··· INFORMATION

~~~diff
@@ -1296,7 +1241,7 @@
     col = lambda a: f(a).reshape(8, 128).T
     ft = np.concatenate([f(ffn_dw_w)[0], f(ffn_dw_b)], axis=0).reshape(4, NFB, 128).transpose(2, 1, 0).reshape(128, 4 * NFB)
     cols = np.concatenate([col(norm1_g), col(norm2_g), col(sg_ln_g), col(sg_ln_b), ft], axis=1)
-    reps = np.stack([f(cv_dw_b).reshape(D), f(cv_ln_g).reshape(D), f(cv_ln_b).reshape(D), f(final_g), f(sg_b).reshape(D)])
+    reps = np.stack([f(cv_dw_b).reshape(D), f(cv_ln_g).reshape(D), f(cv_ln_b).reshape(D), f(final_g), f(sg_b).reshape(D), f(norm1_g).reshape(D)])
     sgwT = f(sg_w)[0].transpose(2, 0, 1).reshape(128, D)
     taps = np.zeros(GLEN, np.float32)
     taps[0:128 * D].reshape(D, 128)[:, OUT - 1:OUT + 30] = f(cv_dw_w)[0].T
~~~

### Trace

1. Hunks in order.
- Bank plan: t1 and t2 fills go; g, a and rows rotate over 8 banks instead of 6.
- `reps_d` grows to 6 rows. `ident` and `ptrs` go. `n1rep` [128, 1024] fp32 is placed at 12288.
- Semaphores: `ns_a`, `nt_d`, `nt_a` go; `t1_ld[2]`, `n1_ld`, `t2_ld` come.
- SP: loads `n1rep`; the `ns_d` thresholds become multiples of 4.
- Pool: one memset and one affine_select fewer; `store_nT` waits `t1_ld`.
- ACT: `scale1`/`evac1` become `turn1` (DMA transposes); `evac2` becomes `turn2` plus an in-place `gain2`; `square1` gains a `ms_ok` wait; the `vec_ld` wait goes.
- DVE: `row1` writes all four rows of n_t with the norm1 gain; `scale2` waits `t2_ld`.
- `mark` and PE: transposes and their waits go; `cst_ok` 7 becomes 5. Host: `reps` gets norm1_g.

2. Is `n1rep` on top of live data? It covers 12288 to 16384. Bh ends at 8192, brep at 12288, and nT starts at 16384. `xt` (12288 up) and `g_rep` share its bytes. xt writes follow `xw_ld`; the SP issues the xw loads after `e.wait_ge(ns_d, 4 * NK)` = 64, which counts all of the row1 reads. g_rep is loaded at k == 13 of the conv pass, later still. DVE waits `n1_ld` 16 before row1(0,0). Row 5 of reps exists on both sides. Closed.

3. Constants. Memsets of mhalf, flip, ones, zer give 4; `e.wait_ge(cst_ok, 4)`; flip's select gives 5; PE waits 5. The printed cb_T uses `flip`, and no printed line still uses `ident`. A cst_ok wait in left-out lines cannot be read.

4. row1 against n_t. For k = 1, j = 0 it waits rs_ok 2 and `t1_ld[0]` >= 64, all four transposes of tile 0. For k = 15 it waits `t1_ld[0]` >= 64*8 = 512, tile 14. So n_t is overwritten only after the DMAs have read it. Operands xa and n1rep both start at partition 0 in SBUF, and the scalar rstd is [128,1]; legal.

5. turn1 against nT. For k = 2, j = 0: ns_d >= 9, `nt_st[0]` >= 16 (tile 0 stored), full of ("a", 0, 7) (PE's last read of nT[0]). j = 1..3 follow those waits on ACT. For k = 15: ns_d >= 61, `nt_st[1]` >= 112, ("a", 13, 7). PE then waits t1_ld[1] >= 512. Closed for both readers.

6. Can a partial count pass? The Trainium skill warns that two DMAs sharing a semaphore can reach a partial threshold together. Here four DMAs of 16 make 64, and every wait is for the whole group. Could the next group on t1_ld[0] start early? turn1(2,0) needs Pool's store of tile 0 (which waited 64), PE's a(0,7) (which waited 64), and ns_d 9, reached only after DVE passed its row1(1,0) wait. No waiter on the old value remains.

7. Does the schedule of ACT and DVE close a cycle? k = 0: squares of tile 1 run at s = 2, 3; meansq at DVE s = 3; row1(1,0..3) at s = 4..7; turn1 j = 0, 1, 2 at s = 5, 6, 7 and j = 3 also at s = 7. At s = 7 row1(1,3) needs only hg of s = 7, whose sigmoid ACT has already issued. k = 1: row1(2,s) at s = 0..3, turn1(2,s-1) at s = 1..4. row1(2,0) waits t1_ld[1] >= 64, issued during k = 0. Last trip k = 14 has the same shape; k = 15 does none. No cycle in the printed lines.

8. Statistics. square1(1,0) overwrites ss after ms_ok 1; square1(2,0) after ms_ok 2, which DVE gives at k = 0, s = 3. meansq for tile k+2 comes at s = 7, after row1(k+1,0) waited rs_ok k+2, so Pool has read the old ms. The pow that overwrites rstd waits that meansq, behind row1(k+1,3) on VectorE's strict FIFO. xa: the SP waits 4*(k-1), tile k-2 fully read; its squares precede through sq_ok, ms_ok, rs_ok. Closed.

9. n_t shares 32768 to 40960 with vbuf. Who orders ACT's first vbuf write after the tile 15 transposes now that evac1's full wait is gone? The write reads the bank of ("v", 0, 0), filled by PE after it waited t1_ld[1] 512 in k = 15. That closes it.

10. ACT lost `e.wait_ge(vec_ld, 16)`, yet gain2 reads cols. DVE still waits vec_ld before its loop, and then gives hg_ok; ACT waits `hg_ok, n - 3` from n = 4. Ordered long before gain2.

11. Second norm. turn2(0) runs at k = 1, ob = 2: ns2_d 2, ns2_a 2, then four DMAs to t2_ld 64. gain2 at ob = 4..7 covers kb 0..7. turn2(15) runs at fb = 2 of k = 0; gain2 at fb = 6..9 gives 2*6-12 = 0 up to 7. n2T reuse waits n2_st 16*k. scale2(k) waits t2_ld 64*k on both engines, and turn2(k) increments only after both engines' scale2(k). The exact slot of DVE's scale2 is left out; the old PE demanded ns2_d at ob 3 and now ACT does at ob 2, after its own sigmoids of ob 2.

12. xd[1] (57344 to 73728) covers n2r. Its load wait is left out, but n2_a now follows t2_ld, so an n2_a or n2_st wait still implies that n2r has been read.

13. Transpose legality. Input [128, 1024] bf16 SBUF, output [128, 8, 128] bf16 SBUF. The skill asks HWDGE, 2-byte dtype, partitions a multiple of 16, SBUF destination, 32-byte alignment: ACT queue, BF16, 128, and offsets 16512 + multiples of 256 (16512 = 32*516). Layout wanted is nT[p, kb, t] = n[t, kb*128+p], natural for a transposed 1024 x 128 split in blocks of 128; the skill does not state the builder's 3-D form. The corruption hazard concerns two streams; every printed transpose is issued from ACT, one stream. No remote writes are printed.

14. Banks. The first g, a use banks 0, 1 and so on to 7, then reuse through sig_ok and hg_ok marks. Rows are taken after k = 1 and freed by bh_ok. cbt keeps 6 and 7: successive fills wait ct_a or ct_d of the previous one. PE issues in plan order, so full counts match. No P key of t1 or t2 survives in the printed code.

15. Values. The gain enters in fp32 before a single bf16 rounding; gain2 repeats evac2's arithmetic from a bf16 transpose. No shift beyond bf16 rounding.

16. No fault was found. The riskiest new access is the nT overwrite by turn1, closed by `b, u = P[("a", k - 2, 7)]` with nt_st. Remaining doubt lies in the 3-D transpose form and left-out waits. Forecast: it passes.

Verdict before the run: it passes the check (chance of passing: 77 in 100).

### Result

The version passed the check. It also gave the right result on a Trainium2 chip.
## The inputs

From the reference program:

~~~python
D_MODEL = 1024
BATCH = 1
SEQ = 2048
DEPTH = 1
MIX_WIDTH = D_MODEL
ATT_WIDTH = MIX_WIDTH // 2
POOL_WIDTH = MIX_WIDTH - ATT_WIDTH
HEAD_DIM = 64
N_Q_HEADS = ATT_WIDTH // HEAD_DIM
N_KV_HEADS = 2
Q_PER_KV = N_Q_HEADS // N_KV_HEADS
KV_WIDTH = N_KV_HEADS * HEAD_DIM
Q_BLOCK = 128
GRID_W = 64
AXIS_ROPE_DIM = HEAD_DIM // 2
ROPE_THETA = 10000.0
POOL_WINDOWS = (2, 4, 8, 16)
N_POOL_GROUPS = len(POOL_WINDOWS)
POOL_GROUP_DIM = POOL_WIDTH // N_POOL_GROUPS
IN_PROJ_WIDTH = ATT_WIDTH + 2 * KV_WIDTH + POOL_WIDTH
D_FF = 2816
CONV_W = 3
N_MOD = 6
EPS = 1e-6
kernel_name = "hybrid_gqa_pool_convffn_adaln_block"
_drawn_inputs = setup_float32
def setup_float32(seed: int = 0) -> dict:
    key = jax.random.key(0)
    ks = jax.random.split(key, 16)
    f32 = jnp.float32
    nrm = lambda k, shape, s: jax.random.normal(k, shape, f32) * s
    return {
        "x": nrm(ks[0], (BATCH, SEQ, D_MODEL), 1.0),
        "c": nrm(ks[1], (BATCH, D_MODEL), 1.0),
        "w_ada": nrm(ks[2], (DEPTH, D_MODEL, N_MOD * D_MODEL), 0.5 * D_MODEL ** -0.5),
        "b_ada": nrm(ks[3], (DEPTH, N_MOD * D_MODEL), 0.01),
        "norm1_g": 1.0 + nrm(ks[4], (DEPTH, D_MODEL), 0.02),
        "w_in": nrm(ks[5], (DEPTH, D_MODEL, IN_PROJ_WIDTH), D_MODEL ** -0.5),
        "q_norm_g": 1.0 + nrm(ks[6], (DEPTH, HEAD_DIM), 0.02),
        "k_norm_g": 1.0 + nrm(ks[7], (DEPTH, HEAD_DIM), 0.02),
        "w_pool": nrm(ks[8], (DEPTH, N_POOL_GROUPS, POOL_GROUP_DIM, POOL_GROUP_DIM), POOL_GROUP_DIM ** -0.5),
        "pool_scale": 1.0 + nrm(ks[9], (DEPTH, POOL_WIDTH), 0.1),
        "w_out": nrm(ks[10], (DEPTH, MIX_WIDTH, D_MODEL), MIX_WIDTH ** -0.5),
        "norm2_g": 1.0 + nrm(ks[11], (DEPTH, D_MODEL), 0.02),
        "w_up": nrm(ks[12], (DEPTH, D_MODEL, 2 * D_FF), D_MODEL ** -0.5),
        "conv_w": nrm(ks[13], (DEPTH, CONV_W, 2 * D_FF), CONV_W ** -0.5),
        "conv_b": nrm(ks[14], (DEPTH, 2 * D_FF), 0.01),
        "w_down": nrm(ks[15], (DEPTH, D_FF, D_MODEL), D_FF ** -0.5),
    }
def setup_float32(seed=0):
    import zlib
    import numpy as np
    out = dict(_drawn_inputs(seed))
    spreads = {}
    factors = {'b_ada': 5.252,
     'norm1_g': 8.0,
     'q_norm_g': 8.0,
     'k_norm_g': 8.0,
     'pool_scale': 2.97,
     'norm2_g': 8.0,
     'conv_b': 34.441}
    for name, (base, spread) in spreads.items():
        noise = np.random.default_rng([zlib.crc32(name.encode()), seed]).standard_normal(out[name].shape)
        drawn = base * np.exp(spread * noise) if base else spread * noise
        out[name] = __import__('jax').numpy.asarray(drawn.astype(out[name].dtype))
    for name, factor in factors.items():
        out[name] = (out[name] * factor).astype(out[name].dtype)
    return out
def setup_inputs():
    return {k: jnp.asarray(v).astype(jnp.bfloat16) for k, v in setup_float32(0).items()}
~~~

······

How many of the lines above include "every"? Only the number should be given.

2